> PROBLEM REQUIREMENTS
Using the data that follows, report how many lines include "tenths"; output no other text.

> DATA FOR PROCESSING
________________

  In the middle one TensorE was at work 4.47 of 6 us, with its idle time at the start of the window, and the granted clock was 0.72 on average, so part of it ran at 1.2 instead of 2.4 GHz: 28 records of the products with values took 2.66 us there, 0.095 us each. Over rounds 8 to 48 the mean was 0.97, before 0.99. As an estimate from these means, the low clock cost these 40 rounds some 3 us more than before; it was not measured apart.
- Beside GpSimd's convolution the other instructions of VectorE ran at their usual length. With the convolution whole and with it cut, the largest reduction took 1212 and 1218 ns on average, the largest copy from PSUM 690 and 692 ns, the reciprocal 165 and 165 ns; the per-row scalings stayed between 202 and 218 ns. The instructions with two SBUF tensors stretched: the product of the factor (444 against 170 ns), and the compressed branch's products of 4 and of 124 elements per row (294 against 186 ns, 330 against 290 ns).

________________

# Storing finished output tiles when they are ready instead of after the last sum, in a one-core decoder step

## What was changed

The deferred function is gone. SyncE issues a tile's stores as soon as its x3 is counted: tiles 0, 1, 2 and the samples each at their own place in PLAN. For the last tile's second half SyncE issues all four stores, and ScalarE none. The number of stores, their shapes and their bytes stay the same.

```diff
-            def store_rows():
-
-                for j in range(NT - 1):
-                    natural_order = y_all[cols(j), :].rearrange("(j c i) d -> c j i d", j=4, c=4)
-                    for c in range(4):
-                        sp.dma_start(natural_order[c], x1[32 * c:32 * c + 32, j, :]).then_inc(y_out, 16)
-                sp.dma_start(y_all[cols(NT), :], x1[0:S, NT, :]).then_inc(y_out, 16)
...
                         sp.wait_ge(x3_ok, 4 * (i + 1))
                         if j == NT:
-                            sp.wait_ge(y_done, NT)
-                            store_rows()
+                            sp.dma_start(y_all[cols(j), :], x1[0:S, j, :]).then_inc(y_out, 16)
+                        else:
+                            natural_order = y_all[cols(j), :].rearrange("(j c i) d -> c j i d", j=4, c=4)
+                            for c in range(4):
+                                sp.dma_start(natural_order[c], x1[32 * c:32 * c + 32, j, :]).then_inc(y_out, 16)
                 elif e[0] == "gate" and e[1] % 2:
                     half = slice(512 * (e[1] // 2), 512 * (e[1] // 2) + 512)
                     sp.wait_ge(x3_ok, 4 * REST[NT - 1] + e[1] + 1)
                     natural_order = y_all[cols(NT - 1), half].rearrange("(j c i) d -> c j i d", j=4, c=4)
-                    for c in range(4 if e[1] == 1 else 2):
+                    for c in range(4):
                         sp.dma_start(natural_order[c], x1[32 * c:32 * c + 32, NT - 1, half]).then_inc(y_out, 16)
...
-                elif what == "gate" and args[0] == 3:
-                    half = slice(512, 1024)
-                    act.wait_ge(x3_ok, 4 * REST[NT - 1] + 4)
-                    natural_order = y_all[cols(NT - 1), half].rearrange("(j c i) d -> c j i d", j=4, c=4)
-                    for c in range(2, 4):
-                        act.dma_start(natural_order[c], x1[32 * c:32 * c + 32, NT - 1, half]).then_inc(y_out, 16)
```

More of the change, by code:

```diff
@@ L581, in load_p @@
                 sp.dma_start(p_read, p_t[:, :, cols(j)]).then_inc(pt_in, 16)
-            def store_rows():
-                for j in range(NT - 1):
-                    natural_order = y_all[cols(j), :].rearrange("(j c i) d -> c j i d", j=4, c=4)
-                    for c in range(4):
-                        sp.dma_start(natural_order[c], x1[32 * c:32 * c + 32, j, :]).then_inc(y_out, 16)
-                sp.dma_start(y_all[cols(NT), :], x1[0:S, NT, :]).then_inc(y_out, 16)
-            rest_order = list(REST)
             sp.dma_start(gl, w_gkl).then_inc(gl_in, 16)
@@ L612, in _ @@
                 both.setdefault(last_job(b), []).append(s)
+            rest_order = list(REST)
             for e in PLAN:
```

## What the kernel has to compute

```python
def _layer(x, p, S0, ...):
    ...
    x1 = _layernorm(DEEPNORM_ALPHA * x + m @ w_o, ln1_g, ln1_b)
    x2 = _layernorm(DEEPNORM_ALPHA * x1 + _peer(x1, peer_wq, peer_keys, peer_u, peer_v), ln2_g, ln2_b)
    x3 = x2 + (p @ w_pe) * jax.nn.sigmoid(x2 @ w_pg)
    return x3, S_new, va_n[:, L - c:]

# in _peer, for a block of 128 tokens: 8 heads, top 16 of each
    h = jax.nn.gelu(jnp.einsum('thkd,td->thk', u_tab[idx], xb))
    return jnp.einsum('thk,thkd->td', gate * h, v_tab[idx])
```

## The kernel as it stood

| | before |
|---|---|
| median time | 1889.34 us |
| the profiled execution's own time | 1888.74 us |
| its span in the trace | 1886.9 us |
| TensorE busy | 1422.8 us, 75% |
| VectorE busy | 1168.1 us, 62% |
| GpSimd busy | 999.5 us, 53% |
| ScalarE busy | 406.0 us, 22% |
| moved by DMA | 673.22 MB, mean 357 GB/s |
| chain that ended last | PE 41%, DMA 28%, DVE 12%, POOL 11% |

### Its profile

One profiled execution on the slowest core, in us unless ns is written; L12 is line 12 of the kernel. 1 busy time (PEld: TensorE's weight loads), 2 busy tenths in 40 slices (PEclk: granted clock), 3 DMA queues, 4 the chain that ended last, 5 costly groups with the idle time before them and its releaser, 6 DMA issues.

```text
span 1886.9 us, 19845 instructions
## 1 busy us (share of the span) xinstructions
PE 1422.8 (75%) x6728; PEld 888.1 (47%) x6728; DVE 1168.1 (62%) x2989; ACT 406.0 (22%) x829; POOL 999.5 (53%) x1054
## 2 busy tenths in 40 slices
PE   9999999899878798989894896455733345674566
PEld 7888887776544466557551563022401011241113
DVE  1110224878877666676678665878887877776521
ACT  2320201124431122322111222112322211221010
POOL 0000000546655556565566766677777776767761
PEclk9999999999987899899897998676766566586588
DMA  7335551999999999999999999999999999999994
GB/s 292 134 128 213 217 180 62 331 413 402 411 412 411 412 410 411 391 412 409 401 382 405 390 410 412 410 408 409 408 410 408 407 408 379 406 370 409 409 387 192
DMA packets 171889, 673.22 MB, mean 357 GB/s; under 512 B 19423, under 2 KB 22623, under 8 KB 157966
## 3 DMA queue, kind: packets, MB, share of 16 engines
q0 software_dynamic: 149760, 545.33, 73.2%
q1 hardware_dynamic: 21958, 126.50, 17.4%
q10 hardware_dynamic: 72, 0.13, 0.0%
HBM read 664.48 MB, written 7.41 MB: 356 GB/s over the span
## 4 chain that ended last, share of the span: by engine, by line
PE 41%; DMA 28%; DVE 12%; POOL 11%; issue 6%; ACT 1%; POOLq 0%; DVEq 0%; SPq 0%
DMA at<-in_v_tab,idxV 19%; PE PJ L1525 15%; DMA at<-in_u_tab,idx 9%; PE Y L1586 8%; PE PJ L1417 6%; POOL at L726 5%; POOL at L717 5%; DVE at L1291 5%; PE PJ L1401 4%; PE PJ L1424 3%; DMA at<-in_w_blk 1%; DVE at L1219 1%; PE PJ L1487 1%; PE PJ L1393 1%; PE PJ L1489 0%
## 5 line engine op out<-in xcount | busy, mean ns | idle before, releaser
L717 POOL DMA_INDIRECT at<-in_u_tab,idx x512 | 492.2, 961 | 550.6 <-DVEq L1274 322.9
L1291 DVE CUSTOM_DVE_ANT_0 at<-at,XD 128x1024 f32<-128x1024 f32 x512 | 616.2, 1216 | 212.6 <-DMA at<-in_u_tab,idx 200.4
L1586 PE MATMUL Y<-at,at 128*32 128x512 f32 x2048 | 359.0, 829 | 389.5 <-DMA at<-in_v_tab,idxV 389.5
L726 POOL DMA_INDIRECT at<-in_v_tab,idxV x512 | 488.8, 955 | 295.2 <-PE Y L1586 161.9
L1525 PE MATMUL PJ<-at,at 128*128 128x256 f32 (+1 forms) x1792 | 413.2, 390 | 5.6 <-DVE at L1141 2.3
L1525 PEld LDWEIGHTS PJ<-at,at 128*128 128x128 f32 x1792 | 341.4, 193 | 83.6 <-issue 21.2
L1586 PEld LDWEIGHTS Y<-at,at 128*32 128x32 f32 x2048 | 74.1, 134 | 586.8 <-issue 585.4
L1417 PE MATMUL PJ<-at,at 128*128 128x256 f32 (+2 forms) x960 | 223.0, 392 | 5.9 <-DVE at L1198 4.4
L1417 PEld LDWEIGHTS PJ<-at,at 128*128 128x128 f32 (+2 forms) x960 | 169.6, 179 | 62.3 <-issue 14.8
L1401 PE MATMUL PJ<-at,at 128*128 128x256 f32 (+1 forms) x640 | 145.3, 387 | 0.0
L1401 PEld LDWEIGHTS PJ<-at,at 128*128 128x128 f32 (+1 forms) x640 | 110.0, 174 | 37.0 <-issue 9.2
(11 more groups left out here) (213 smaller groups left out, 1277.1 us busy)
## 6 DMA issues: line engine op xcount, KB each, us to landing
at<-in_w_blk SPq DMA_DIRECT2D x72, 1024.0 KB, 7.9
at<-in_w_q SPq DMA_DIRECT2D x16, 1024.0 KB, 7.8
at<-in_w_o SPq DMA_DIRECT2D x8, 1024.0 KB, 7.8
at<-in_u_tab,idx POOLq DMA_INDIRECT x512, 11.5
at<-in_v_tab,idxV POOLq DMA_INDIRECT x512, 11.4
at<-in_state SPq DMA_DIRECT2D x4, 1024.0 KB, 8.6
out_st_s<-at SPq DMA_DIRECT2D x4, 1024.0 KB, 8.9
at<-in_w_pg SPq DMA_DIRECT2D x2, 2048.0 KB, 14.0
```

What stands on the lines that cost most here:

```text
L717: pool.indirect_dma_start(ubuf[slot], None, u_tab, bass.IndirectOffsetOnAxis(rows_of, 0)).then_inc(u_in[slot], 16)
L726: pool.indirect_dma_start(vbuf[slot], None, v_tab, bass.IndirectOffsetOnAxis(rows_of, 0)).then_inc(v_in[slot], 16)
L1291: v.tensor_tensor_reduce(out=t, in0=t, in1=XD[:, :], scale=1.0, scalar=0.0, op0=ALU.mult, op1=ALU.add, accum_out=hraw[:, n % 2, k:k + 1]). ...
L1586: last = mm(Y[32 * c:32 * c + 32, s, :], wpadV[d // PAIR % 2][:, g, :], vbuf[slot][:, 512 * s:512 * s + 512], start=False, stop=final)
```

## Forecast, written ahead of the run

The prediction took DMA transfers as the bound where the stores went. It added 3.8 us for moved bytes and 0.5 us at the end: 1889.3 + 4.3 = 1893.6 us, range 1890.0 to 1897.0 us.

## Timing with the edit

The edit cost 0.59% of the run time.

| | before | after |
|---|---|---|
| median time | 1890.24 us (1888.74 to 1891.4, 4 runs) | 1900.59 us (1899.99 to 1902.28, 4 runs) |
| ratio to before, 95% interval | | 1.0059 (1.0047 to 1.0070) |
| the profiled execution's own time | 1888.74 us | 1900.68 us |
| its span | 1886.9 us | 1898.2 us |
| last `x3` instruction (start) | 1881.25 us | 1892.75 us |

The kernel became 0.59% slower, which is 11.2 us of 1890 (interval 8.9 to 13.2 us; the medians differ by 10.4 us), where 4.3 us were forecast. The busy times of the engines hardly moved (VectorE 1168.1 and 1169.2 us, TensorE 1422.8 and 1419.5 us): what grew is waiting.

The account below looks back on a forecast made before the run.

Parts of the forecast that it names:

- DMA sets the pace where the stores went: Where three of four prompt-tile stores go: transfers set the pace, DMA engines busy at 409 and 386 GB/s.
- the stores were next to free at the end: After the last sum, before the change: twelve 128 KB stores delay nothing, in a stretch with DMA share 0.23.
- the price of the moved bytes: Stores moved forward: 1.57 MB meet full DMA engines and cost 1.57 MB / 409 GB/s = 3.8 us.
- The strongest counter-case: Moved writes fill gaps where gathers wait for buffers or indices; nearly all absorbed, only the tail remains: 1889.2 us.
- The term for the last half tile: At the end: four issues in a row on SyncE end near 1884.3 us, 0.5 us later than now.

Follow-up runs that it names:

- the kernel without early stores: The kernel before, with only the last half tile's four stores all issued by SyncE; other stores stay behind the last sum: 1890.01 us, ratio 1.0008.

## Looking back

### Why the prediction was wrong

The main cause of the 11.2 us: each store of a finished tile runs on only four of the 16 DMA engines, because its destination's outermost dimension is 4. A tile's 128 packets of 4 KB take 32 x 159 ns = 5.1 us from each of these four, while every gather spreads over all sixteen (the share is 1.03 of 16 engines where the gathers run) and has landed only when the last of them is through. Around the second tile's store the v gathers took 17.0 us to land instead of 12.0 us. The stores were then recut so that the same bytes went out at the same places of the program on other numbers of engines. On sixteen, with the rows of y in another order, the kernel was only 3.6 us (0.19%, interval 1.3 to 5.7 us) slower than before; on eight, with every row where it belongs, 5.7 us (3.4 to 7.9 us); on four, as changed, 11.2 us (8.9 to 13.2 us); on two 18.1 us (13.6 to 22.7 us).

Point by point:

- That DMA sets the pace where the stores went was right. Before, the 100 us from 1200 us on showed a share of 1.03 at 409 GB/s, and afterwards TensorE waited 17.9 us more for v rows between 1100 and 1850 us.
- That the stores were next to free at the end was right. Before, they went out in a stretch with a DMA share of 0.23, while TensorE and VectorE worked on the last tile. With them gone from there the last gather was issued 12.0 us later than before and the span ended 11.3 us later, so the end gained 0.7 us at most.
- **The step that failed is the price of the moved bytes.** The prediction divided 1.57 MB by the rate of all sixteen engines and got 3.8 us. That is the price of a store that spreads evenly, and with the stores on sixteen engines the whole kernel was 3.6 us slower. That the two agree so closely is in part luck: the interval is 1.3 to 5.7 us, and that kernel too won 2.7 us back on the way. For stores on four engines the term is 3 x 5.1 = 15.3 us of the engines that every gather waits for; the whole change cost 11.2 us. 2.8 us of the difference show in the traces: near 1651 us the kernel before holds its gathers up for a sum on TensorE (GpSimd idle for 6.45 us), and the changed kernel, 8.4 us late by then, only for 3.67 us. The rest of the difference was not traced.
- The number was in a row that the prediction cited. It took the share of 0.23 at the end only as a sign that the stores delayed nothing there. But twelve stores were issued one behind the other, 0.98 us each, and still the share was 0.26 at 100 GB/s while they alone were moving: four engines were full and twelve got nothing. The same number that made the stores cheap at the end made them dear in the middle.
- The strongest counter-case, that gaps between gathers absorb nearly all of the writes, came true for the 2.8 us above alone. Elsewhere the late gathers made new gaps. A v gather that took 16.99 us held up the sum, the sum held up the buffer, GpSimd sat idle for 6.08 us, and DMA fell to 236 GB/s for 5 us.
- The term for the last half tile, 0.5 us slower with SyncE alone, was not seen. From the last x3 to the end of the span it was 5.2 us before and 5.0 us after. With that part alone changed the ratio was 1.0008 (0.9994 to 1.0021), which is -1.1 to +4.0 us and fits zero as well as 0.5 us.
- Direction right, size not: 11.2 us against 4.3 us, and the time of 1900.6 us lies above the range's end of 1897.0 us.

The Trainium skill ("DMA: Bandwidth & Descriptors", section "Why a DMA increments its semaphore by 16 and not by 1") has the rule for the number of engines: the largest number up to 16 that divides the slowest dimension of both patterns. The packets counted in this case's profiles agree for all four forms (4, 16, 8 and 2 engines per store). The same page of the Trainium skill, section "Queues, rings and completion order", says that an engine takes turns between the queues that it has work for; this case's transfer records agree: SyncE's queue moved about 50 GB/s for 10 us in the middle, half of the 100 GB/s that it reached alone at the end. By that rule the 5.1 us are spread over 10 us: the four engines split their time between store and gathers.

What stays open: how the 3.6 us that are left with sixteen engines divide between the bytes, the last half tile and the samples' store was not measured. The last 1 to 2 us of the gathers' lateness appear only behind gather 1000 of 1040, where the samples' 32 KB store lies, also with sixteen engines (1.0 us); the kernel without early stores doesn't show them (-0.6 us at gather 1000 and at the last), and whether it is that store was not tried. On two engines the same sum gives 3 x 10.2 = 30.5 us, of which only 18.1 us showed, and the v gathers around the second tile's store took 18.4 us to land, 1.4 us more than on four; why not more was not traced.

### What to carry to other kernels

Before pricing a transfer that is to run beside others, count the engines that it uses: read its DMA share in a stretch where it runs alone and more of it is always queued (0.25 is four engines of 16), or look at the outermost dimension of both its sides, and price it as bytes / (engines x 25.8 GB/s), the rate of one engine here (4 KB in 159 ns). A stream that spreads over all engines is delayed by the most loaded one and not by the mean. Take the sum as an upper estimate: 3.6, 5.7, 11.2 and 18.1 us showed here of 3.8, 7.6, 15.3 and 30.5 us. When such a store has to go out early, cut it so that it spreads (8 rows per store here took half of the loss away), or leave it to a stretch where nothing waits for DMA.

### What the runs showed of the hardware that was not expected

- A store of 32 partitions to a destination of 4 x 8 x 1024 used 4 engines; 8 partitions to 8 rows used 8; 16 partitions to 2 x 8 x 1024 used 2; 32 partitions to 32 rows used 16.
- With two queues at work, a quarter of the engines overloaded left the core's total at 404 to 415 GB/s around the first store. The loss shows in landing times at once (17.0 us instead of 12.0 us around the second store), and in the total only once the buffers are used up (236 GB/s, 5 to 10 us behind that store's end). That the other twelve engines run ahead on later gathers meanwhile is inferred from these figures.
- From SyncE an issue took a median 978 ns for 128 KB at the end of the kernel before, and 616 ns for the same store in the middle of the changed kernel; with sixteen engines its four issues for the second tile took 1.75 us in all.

________________

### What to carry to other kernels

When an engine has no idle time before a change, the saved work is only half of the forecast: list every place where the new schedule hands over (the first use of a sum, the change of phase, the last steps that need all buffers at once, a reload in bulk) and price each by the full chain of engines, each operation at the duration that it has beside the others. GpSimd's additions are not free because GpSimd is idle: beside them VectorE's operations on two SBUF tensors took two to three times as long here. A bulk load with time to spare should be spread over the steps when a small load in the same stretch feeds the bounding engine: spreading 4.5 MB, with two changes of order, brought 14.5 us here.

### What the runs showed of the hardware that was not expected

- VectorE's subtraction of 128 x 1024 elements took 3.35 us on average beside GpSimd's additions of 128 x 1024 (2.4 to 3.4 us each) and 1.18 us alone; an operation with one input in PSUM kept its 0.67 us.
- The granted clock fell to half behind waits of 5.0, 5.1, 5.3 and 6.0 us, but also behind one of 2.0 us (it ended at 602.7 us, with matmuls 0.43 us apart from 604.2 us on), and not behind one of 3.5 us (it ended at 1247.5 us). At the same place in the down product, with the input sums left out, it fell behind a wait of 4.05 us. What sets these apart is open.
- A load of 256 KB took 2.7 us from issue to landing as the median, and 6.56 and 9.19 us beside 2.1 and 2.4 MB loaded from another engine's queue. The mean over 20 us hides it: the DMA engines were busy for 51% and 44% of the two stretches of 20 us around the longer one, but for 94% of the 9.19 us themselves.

________________

> SOLUTION FOR THIS PROBLEM
2